• **Exercise**
Return only the number of lines in the records below where the string "near" shows up.

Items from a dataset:

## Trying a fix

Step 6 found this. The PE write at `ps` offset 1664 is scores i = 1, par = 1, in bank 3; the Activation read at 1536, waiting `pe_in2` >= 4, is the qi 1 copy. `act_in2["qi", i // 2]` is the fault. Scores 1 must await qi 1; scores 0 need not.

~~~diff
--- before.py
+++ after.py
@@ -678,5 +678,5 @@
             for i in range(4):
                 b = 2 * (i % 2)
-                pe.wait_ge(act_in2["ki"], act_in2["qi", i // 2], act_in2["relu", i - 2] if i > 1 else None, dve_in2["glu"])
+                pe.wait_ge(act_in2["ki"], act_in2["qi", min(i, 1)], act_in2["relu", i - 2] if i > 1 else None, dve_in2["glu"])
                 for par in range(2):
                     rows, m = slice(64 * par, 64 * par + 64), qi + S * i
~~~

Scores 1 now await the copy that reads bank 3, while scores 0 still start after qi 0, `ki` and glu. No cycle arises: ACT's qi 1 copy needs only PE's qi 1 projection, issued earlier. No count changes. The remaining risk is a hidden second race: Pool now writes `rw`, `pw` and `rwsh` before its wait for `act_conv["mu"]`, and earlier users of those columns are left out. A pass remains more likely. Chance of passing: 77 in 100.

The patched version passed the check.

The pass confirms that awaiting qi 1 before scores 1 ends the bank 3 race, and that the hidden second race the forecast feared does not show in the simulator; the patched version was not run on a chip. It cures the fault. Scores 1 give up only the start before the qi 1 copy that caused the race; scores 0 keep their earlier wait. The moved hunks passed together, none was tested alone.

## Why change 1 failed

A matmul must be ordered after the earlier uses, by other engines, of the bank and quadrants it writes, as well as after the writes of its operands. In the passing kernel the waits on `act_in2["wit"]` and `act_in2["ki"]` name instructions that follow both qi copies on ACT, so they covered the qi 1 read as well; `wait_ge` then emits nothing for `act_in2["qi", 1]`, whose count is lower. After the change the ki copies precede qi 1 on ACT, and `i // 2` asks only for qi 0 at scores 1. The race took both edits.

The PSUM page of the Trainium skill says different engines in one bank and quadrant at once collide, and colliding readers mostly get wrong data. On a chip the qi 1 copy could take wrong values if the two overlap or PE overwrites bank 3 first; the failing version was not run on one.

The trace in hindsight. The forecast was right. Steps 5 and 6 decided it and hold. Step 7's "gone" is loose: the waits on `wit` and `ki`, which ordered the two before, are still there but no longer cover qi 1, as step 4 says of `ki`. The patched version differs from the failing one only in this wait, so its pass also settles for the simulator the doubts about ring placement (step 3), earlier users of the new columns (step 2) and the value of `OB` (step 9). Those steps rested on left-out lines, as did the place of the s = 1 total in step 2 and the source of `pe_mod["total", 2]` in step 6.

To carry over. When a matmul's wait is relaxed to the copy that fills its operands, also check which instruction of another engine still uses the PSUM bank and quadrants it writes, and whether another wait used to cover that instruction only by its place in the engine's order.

---

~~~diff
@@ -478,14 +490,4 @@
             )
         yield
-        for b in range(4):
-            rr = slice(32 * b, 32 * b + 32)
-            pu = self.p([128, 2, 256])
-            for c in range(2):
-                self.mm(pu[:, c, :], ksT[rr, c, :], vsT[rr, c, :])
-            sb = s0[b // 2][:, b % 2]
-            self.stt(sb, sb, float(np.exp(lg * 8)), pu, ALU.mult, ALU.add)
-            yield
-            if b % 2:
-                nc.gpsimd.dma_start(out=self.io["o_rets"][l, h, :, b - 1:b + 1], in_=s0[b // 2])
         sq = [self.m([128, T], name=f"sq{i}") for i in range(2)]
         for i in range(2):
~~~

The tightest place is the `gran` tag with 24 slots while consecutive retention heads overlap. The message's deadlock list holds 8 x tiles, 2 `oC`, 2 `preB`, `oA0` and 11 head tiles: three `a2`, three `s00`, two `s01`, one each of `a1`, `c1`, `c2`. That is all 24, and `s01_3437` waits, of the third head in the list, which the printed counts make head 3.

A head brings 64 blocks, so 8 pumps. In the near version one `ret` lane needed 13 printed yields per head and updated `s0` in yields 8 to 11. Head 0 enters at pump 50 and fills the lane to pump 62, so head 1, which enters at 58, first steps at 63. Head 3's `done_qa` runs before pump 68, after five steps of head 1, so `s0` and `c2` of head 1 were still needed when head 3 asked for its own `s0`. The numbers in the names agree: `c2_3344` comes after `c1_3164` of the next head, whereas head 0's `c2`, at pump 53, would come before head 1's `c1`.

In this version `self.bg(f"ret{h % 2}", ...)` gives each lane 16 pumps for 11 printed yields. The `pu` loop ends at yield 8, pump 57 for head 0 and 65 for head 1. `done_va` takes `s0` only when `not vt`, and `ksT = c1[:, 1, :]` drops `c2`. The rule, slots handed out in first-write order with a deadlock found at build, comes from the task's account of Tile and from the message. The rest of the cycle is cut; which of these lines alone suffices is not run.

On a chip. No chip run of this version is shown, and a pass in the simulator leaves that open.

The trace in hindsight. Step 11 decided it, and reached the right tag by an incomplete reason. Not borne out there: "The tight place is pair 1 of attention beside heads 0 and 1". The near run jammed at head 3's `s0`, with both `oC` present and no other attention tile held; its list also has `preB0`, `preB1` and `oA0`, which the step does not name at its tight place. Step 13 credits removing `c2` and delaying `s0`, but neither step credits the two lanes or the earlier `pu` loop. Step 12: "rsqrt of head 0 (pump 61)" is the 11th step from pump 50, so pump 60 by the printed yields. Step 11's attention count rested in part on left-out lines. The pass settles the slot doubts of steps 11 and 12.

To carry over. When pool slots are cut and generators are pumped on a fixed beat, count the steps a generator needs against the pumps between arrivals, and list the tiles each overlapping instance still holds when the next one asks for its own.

==

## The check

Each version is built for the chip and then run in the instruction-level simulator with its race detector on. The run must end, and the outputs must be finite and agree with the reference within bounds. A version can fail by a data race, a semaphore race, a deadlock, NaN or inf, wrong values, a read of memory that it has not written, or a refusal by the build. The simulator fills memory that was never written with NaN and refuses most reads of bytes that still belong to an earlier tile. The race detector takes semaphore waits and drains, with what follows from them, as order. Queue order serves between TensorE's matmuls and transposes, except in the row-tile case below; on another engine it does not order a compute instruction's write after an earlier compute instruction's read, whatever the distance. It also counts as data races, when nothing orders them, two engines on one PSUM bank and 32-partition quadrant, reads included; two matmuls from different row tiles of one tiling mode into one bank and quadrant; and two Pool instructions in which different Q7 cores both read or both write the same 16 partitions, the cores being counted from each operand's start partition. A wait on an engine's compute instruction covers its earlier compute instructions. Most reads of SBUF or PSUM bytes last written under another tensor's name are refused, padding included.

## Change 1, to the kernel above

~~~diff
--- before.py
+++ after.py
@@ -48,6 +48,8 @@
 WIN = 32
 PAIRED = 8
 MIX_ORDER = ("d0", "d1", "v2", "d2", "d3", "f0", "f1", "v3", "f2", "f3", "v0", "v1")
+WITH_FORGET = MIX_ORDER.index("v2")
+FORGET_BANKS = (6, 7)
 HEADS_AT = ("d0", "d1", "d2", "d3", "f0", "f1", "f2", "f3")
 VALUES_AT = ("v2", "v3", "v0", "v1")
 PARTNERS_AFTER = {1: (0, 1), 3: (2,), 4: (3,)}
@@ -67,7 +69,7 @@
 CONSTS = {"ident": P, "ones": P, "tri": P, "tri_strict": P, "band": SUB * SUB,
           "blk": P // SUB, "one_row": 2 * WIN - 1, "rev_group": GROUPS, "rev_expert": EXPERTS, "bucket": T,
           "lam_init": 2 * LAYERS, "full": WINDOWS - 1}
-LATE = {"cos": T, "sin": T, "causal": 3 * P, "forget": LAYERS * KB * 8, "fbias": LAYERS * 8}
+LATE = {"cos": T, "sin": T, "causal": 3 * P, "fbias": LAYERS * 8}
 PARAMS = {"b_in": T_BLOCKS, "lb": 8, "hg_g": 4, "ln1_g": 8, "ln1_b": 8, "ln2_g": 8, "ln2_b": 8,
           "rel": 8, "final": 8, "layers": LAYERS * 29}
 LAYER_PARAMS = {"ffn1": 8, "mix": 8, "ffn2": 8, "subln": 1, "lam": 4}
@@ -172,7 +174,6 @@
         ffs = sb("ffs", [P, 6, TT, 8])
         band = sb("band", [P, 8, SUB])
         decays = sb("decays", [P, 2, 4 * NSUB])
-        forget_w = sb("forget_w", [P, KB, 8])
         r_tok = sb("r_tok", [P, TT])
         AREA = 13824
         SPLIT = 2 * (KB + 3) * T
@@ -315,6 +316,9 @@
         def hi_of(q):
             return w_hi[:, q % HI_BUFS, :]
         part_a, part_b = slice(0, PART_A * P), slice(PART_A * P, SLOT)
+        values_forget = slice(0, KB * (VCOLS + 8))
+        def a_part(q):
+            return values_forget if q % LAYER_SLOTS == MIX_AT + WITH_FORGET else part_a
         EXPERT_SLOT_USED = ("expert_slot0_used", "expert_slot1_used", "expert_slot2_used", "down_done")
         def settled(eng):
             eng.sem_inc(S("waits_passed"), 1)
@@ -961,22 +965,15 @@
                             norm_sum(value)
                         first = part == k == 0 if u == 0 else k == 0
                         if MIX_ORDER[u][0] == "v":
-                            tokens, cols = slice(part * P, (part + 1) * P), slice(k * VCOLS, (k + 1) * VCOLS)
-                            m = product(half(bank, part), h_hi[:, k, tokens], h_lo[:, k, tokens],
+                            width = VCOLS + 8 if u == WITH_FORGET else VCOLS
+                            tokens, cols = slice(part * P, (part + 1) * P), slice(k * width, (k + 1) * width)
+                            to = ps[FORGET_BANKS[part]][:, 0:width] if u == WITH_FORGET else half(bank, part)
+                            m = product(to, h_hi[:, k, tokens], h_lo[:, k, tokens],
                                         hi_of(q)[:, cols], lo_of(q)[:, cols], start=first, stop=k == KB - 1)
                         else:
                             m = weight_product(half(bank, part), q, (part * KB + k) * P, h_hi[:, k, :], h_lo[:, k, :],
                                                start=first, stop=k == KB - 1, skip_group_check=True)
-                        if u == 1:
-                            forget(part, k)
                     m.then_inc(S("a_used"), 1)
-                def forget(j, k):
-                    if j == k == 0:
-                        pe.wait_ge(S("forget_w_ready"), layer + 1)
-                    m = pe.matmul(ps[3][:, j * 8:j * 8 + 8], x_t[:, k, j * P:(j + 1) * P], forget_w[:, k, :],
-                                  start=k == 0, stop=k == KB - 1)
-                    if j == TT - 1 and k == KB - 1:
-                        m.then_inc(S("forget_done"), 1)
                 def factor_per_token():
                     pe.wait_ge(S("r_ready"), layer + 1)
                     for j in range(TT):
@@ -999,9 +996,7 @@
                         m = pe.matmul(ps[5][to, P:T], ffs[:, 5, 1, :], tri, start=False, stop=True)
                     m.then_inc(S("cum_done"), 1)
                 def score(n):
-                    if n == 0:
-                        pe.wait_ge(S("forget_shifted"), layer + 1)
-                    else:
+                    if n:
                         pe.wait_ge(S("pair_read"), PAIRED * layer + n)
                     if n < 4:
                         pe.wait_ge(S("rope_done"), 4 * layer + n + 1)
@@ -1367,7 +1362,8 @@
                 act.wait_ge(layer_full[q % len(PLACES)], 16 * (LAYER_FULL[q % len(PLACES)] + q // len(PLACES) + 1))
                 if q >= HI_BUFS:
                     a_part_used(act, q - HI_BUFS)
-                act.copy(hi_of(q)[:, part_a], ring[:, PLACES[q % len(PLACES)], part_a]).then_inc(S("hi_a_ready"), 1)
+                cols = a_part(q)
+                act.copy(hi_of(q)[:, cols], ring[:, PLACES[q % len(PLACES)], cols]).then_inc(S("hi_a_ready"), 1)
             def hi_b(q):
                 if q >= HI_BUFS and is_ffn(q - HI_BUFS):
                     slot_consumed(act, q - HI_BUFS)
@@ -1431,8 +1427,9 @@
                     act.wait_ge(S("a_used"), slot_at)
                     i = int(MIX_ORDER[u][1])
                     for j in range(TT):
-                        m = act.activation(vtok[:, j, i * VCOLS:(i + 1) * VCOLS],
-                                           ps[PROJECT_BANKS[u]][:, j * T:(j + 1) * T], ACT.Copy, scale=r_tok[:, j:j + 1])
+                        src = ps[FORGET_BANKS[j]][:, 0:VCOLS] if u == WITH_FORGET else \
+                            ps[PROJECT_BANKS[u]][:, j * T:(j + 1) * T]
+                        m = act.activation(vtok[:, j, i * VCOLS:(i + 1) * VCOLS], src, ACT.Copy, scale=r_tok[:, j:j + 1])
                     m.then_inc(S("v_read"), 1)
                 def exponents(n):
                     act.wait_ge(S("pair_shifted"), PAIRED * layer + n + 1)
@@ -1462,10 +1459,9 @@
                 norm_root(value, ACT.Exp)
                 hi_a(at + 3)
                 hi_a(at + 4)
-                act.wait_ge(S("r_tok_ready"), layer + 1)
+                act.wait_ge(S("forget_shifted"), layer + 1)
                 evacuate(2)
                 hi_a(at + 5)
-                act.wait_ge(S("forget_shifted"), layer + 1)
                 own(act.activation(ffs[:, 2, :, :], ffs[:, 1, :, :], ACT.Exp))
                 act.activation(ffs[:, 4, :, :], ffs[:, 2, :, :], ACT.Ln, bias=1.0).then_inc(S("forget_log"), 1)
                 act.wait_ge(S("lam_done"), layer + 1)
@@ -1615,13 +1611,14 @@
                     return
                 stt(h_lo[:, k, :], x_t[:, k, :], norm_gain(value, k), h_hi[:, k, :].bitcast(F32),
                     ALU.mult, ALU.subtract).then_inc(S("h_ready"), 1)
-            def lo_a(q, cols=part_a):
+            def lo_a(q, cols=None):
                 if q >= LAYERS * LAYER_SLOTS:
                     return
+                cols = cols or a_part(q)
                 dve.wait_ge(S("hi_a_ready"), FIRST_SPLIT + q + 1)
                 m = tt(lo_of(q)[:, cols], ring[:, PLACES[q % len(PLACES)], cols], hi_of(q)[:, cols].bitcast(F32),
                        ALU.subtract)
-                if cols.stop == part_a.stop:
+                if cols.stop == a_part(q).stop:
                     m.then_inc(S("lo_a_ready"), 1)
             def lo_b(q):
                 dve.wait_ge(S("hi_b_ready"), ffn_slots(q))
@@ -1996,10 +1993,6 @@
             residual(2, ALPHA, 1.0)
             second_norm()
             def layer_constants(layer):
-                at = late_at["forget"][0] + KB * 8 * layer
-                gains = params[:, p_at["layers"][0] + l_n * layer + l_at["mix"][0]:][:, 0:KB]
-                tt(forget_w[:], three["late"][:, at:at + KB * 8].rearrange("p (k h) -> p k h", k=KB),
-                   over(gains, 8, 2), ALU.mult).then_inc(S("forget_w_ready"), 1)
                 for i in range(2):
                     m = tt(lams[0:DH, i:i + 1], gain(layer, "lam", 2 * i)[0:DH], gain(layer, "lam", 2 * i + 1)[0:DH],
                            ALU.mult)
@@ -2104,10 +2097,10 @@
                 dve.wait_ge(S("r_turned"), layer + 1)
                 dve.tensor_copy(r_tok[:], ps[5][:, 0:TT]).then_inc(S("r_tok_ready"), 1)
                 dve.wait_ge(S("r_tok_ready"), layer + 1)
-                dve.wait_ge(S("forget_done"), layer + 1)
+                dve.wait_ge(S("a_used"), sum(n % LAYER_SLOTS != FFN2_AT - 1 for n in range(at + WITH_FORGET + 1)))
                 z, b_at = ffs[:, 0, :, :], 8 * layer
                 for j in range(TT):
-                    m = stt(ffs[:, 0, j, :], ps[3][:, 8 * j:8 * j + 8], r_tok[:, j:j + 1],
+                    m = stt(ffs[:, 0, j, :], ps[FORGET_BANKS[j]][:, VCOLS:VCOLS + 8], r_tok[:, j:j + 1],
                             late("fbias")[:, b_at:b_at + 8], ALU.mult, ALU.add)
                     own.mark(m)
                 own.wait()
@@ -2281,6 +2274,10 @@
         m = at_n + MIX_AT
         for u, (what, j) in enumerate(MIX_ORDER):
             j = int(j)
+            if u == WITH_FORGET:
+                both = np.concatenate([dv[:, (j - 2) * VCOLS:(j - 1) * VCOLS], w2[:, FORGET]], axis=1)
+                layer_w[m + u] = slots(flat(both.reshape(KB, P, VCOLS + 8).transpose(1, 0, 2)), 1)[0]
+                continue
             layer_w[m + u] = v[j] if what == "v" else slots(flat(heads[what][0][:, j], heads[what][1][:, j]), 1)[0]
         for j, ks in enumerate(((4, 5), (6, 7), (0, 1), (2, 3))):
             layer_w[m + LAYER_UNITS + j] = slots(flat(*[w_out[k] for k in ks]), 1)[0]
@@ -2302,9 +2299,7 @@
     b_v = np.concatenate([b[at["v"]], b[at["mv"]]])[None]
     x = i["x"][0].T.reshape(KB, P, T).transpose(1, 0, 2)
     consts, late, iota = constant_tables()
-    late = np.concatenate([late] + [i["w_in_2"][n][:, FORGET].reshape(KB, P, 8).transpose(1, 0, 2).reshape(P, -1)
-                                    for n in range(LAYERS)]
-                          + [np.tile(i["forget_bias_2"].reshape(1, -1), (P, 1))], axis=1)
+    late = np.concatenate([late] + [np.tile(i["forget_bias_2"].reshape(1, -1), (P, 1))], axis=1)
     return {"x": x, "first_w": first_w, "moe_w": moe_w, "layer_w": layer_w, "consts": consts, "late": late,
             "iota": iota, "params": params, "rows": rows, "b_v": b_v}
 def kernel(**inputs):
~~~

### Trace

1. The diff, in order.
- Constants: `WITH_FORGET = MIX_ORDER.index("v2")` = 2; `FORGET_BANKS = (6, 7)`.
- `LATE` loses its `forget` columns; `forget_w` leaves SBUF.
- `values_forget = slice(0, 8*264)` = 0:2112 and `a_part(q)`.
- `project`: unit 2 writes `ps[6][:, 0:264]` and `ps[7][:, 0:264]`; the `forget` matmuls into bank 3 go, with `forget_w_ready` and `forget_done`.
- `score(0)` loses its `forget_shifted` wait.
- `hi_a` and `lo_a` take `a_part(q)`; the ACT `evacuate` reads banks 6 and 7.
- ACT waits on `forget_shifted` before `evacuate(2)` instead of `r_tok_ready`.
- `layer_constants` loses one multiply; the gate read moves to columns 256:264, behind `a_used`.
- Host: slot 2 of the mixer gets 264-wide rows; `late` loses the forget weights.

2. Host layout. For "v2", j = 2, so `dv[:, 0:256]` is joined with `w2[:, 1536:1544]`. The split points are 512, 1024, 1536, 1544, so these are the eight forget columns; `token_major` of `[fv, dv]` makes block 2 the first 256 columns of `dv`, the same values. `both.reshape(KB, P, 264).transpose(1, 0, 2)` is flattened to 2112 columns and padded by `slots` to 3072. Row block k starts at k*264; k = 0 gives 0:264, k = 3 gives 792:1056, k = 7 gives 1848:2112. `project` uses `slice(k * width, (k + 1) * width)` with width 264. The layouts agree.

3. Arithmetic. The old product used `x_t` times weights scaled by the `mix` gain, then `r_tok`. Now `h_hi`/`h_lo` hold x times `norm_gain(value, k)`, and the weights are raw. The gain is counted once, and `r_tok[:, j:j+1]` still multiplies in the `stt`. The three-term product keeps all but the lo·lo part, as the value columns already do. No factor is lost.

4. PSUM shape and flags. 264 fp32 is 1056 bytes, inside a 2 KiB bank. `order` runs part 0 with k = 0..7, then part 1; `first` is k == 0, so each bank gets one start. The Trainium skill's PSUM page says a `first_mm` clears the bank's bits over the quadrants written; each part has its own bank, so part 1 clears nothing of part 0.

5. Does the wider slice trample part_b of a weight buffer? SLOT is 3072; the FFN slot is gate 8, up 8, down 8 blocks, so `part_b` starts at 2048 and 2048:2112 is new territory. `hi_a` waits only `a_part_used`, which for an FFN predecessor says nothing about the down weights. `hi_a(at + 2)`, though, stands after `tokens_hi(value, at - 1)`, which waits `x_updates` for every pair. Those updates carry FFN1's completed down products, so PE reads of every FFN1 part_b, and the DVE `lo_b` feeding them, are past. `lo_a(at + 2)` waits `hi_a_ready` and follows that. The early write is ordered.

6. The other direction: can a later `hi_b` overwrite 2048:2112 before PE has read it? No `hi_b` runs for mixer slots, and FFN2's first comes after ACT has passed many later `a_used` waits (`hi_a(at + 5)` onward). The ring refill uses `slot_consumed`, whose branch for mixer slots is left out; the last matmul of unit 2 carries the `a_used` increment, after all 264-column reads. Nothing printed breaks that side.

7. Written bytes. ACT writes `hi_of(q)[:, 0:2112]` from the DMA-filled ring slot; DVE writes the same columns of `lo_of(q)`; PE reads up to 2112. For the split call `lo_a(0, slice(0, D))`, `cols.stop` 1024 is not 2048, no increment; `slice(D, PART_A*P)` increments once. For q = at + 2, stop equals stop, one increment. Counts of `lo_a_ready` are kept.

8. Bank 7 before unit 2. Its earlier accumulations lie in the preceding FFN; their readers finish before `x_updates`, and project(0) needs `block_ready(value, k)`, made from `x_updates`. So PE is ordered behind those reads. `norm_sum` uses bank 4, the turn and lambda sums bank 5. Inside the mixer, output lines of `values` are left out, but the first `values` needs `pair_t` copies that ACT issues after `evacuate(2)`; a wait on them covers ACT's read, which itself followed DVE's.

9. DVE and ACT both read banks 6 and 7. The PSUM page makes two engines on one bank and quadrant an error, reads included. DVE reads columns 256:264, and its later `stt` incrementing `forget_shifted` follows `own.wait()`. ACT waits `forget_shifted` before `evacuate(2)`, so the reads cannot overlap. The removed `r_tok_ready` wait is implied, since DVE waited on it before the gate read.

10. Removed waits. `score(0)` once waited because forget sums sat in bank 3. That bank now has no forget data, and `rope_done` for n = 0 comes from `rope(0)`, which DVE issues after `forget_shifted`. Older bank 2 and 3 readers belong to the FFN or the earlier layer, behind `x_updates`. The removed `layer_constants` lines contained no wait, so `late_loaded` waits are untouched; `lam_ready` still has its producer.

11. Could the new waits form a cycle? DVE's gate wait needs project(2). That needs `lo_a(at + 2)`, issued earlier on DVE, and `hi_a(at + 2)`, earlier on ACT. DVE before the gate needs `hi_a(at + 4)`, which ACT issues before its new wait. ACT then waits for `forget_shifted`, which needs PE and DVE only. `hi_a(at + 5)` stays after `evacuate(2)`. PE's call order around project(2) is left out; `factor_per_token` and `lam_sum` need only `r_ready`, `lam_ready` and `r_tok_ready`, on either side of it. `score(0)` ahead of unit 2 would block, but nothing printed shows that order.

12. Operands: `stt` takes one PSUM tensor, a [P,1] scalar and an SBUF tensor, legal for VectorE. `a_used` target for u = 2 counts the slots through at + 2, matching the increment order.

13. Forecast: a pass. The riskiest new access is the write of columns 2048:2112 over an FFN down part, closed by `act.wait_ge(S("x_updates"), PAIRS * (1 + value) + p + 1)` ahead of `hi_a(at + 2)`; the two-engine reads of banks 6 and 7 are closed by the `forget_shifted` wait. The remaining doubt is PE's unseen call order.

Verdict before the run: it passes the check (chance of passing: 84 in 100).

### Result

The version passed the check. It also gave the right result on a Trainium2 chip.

• **Answer to this problem**
2